**Work task:** Your task is to print every entry below exactly as given.

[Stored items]
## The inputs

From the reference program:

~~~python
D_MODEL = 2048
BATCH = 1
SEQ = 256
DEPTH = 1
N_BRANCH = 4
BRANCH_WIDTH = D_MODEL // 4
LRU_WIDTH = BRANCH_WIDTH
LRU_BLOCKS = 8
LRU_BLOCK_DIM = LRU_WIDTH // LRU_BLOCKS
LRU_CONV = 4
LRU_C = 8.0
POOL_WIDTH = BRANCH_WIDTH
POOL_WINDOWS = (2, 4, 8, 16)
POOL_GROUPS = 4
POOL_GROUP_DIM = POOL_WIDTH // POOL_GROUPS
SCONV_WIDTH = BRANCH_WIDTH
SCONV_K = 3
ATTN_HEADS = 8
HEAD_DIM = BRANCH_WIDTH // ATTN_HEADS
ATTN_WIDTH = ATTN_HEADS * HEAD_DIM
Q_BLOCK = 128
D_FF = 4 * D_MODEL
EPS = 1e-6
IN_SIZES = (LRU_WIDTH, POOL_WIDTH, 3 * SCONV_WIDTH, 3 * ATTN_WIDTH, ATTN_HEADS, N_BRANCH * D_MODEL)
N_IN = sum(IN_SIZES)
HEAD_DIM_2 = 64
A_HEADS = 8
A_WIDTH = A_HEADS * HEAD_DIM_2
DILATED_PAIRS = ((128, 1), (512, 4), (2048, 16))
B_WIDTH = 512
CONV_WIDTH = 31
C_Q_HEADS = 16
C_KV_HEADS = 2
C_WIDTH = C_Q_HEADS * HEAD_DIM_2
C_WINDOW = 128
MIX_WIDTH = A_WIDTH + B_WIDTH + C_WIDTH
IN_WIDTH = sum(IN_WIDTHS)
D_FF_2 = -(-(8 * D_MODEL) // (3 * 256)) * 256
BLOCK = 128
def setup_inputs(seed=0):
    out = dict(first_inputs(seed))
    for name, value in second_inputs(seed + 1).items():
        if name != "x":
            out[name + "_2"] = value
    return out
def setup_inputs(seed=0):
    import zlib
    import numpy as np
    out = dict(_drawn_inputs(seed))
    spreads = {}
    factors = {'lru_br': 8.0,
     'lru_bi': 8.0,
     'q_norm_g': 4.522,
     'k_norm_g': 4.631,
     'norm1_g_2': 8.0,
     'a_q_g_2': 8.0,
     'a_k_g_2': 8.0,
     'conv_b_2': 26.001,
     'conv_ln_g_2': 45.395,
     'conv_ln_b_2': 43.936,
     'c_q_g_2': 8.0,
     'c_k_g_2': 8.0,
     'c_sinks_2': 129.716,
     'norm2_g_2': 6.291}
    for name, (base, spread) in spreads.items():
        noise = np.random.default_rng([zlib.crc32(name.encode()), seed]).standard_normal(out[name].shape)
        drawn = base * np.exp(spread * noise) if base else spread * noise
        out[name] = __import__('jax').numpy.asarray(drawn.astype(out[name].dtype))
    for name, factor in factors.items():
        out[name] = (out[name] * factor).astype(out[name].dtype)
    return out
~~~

**Response area:**
## The inputs

From the reference program:

~~~python
D_MODEL = 2048
BATCH = 1
SEQ = 256
DEPTH = 1
N_BRANCH = 4
BRANCH_WIDTH = D_MODEL // 4
LRU_WIDTH = BRANCH_WIDTH
LRU_BLOCKS = 8
LRU_BLOCK_DIM = LRU_WIDTH // LRU_BLOCKS
LRU_CONV = 4
LRU_C = 8.0
POOL_WIDTH = BRANCH_WIDTH
POOL_WINDOWS = (2, 4, 8, 16)
POOL_GROUPS = 4
POOL_GROUP_DIM = POOL_WIDTH // POOL_GROUPS
SCONV_WIDTH = BRANCH_WIDTH
SCONV_K = 3
ATTN_HEADS = 8
HEAD_DIM = BRANCH_WIDTH // ATTN_HEADS
ATTN_WIDTH = ATTN_HEADS * HEAD_DIM
Q_BLOCK = 128
D_FF = 4 * D_MODEL
EPS = 1e-6
IN_SIZES = (LRU_WIDTH, POOL_WIDTH, 3 * SCONV_WIDTH, 3 * ATTN_WIDTH, ATTN_HEADS, N_BRANCH * D_MODEL)
N_IN = sum(IN_SIZES)
HEAD_DIM_2 = 64
A_HEADS = 8
A_WIDTH = A_HEADS * HEAD_DIM_2
DILATED_PAIRS = ((128, 1), (512, 4), (2048, 16))
B_WIDTH = 512
CONV_WIDTH = 31
C_Q_HEADS = 16
C_KV_HEADS = 2
C_WIDTH = C_Q_HEADS * HEAD_DIM_2
C_WINDOW = 128
MIX_WIDTH = A_WIDTH + B_WIDTH + C_WIDTH
IN_WIDTH = sum(IN_WIDTHS)
D_FF_2 = -(-(8 * D_MODEL) // (3 * 256)) * 256
BLOCK = 128
def setup_inputs(seed=0):
    out = dict(first_inputs(seed))
    for name, value in second_inputs(seed + 1).items():
        if name != "x":
            out[name + "_2"] = value
    return out
def setup_inputs(seed=0):
    import zlib
    import numpy as np
    out = dict(_drawn_inputs(seed))
    spreads = {}
    factors = {'lru_br': 8.0,
     'lru_bi': 8.0,
     'q_norm_g': 4.522,
     'k_norm_g': 4.631,
     'norm1_g_2': 8.0,
     'a_q_g_2': 8.0,
     'a_k_g_2': 8.0,
     'conv_b_2': 26.001,
     'conv_ln_g_2': 45.395,
     'conv_ln_b_2': 43.936,
     'c_q_g_2': 8.0,
     'c_k_g_2': 8.0,
     'c_sinks_2': 129.716,
     'norm2_g_2': 6.291}
    for name, (base, spread) in spreads.items():
        noise = np.random.default_rng([zlib.crc32(name.encode()), seed]).standard_normal(out[name].shape)
        drawn = base * np.exp(spread * noise) if base else spread * noise
        out[name] = __import__('jax').numpy.asarray(drawn.astype(out[name].dtype))
    for name, factor in factors.items():
        out[name] = (out[name] * factor).astype(out[name].dtype)
    return out
~~~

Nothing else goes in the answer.